WHAT YOU HAVE TO DO: Search the material below for the string "noise". Return every line that holds it.

EXCERPTED RECORDS:

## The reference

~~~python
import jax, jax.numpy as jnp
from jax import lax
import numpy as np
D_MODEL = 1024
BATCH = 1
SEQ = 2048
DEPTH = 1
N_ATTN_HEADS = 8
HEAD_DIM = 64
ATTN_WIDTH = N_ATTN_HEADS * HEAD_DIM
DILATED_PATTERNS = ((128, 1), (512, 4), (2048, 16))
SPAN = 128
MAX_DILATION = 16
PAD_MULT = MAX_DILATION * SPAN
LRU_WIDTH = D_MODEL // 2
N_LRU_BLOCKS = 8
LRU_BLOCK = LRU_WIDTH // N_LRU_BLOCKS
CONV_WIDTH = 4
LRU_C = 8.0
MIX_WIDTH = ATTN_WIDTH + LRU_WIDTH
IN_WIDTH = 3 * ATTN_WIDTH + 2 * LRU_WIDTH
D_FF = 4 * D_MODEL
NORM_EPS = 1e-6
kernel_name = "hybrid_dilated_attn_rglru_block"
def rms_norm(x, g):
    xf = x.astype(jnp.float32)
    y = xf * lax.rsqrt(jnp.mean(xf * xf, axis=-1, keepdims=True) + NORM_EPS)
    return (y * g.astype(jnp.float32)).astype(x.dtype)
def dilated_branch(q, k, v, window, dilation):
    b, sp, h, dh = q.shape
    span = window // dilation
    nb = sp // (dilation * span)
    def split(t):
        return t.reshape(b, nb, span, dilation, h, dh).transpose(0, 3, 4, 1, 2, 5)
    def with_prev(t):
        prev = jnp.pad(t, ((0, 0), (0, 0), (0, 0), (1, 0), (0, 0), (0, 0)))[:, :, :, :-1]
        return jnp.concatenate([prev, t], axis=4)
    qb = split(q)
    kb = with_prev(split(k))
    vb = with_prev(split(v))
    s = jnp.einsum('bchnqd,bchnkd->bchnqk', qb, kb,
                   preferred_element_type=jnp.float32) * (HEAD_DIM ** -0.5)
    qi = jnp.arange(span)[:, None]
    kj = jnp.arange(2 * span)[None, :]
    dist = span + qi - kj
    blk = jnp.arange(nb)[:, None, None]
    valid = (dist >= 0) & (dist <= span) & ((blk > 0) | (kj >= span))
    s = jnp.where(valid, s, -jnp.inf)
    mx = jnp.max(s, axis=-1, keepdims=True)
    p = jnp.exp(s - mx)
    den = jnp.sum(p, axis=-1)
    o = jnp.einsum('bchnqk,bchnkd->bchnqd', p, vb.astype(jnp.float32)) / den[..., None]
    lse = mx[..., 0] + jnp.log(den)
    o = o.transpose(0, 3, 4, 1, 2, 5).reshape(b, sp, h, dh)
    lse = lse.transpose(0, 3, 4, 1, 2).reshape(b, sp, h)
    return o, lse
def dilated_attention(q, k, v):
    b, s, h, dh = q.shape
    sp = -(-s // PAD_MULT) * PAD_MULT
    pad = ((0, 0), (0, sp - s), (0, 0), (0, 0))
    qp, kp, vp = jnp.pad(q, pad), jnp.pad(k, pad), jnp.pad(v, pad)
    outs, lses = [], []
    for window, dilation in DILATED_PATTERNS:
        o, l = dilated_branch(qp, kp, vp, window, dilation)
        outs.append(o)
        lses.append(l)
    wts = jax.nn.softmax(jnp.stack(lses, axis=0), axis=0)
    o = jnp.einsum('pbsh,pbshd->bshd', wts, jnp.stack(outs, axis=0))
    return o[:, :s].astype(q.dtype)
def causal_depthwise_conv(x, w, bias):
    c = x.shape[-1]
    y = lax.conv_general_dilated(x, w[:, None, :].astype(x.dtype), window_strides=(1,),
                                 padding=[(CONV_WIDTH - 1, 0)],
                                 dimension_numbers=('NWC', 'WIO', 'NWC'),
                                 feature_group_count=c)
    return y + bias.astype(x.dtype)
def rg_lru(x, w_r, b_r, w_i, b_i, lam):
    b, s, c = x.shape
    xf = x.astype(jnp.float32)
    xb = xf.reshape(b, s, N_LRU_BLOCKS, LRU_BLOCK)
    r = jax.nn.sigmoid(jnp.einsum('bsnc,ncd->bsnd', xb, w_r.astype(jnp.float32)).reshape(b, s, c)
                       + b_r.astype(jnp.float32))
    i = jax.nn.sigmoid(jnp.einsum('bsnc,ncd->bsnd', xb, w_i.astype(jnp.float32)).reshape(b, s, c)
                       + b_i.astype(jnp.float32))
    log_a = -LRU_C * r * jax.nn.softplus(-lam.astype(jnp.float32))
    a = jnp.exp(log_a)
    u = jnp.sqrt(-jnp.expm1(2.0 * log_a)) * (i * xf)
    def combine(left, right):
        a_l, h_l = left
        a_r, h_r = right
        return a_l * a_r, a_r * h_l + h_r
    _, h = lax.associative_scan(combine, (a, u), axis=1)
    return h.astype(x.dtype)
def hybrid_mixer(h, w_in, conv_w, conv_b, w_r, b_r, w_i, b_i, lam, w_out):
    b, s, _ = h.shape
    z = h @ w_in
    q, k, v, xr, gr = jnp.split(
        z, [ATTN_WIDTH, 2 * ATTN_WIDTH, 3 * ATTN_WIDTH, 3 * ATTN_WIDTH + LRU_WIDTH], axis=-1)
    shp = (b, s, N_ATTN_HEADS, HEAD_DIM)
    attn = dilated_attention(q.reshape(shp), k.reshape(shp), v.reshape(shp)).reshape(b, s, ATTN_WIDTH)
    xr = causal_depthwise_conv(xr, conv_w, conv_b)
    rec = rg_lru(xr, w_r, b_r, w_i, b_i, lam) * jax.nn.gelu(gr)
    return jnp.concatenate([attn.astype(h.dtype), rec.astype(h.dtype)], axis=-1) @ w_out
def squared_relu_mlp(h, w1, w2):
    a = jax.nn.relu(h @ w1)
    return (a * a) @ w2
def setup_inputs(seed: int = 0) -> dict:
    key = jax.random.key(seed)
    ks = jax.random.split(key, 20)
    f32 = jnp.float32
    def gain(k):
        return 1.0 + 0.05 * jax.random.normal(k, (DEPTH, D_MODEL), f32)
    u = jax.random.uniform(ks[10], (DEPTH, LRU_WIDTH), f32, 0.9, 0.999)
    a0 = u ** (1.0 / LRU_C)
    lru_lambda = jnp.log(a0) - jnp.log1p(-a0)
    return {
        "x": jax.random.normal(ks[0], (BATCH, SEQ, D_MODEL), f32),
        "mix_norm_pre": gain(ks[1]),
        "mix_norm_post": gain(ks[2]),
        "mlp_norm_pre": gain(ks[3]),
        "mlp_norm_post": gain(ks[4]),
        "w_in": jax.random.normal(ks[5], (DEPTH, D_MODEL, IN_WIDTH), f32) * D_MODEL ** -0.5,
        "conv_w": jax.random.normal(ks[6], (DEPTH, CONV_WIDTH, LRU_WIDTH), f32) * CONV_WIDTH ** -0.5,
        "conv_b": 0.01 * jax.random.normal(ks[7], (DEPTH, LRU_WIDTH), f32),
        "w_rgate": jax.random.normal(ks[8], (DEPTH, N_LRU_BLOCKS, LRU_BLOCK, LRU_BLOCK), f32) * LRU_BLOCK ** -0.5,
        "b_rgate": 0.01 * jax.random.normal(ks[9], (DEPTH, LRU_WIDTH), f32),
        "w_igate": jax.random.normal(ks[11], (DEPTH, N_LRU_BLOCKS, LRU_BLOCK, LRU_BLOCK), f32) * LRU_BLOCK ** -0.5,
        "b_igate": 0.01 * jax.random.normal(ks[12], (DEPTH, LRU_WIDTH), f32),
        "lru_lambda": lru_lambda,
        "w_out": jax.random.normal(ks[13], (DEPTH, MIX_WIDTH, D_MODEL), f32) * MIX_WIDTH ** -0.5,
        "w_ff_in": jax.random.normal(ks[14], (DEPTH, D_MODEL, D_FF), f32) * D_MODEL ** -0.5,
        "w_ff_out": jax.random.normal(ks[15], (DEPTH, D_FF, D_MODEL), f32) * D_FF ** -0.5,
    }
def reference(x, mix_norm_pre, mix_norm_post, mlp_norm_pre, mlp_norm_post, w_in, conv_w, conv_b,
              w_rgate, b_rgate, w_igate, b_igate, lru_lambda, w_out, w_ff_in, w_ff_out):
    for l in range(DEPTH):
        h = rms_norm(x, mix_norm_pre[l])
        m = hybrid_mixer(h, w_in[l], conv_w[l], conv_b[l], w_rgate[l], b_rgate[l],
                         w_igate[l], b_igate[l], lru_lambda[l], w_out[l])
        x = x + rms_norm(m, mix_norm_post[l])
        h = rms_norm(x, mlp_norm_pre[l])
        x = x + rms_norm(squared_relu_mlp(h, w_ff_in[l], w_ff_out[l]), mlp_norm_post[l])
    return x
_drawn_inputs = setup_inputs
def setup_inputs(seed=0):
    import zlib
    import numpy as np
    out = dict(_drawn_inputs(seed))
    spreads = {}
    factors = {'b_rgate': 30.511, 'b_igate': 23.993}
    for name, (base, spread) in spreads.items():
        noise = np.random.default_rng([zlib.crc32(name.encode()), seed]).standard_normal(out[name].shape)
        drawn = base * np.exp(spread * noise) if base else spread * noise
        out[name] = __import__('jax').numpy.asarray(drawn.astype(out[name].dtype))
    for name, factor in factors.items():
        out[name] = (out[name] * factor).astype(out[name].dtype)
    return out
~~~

* * *

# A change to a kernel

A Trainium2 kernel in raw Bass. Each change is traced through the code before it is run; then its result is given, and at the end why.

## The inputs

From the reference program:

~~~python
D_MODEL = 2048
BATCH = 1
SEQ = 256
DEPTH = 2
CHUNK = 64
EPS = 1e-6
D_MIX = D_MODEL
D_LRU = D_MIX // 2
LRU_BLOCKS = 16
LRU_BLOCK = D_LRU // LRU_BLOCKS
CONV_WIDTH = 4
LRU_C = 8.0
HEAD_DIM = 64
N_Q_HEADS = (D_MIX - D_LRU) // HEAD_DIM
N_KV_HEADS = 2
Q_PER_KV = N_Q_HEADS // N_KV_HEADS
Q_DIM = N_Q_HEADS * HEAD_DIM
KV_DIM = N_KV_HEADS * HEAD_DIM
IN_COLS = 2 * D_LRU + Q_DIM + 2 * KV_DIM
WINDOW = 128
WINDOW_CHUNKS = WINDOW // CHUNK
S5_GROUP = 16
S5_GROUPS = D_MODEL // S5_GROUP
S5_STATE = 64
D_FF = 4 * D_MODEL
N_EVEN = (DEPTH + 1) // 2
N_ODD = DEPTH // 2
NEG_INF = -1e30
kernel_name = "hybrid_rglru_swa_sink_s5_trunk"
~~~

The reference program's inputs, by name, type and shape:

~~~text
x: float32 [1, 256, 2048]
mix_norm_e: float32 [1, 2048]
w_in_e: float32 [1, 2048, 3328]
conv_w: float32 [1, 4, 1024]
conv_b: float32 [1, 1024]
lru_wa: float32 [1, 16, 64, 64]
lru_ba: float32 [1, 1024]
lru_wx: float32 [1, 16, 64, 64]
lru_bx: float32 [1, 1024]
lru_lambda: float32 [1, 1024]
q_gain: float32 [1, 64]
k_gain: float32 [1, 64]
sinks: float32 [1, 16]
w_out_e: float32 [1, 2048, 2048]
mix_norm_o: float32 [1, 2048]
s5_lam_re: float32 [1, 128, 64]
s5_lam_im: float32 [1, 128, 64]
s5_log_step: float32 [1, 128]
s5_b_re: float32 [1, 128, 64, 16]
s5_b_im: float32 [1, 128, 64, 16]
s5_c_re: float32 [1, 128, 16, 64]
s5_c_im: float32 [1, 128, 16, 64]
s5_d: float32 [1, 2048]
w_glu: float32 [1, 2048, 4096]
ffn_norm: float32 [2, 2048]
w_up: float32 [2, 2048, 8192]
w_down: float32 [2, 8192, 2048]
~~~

SOLUTION TO THIS EXERCISE:
        noise = np.random.default_rng([zlib.crc32(name.encode()), seed]).standard_normal(out[name].shape)
        drawn = base * np.exp(spread * noise) if base else spread * noise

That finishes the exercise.